## What is required:
Starting at the line that holds "# Encoder layer" and stopping at the line that holds "## The diff under test", restate the records below word for word, with both of those lines included.

[Opening Material for this exercise section]

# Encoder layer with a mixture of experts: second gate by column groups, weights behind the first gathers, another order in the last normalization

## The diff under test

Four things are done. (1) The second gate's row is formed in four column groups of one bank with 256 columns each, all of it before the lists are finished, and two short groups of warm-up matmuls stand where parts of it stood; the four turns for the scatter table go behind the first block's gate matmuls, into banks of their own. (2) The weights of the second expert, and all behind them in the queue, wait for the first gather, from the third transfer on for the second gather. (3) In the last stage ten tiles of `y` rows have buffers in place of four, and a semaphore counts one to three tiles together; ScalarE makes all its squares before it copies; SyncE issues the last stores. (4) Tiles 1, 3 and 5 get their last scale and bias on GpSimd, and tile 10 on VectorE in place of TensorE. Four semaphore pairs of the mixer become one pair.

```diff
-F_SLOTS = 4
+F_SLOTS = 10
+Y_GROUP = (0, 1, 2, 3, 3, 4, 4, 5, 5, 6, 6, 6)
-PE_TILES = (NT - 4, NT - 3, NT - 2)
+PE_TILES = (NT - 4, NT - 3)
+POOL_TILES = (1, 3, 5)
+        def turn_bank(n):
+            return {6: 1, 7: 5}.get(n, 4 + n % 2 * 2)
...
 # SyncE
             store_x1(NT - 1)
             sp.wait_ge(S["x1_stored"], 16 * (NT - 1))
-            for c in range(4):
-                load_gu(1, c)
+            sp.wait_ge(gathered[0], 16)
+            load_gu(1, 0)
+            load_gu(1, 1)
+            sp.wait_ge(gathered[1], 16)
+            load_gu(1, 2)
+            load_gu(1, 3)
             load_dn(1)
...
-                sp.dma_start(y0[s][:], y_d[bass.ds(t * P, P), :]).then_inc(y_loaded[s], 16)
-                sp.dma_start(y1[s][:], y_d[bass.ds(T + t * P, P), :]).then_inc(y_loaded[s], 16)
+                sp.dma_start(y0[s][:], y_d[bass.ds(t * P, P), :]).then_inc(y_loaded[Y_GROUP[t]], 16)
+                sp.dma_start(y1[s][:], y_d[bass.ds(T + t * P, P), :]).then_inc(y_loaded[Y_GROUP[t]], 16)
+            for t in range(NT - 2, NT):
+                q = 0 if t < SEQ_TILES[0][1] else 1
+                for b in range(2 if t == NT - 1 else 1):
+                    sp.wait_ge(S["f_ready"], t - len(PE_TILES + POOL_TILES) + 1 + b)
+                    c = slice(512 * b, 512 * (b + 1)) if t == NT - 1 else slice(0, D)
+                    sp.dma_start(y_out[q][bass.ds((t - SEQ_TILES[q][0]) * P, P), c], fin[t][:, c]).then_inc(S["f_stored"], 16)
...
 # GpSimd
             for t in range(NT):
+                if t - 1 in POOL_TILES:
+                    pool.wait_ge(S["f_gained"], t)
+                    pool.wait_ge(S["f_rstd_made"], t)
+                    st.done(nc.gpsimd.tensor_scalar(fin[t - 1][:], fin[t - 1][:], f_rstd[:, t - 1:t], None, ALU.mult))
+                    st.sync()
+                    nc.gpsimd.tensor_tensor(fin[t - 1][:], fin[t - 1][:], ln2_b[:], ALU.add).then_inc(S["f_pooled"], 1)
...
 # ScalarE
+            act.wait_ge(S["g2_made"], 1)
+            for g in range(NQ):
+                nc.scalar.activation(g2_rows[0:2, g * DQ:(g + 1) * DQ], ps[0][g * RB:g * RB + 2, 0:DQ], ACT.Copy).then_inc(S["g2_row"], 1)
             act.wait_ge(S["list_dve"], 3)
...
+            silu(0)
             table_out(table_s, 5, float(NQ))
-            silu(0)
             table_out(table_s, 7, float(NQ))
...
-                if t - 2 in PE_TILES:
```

[Closing Material for this exercise section]
[Opening Material for this exercise section]

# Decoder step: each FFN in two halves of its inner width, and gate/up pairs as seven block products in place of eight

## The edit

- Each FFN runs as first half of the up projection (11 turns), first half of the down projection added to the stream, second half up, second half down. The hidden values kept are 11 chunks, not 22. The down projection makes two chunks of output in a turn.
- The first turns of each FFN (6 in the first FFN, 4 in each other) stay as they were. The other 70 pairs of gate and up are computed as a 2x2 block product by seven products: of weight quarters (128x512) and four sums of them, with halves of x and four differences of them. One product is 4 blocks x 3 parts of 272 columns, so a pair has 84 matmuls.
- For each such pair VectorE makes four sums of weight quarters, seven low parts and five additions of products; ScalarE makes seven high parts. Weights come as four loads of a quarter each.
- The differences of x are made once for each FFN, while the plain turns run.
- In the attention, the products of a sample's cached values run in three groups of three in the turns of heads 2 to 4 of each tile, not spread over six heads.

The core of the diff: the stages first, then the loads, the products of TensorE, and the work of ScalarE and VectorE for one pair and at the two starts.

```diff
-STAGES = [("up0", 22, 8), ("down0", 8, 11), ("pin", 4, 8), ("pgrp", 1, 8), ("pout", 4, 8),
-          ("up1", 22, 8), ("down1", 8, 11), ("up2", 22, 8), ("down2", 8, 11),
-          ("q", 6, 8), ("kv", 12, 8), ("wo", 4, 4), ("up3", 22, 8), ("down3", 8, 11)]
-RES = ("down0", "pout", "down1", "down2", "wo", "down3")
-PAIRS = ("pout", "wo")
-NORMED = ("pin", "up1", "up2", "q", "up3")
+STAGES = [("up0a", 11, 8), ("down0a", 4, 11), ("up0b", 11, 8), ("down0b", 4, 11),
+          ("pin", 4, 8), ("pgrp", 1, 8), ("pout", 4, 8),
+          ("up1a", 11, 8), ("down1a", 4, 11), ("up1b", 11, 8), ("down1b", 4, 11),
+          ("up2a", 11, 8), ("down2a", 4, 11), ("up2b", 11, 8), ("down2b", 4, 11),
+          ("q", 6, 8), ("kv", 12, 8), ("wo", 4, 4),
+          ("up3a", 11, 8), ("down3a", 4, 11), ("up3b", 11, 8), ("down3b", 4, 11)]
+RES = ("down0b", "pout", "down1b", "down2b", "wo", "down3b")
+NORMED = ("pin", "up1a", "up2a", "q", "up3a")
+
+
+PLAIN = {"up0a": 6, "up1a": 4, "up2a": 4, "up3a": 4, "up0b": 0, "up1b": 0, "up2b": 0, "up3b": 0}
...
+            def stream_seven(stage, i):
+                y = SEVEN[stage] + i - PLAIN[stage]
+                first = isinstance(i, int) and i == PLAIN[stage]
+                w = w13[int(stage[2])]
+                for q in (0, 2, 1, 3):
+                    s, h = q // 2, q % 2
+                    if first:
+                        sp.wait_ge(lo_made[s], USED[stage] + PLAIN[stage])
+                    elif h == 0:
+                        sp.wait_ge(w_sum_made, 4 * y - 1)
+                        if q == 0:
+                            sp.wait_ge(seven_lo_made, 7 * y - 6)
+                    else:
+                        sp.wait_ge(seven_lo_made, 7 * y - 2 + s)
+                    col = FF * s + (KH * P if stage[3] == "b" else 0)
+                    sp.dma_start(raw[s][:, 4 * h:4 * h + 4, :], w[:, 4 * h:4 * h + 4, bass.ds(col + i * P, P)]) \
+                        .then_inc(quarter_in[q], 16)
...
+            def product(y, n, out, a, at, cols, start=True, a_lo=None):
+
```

[Closing Material for this exercise section]

## Answer to the problem:
# Encoder layer with a mixture of experts: second gate by column groups, weights behind the first gathers, another order in the last normalization

## The diff under test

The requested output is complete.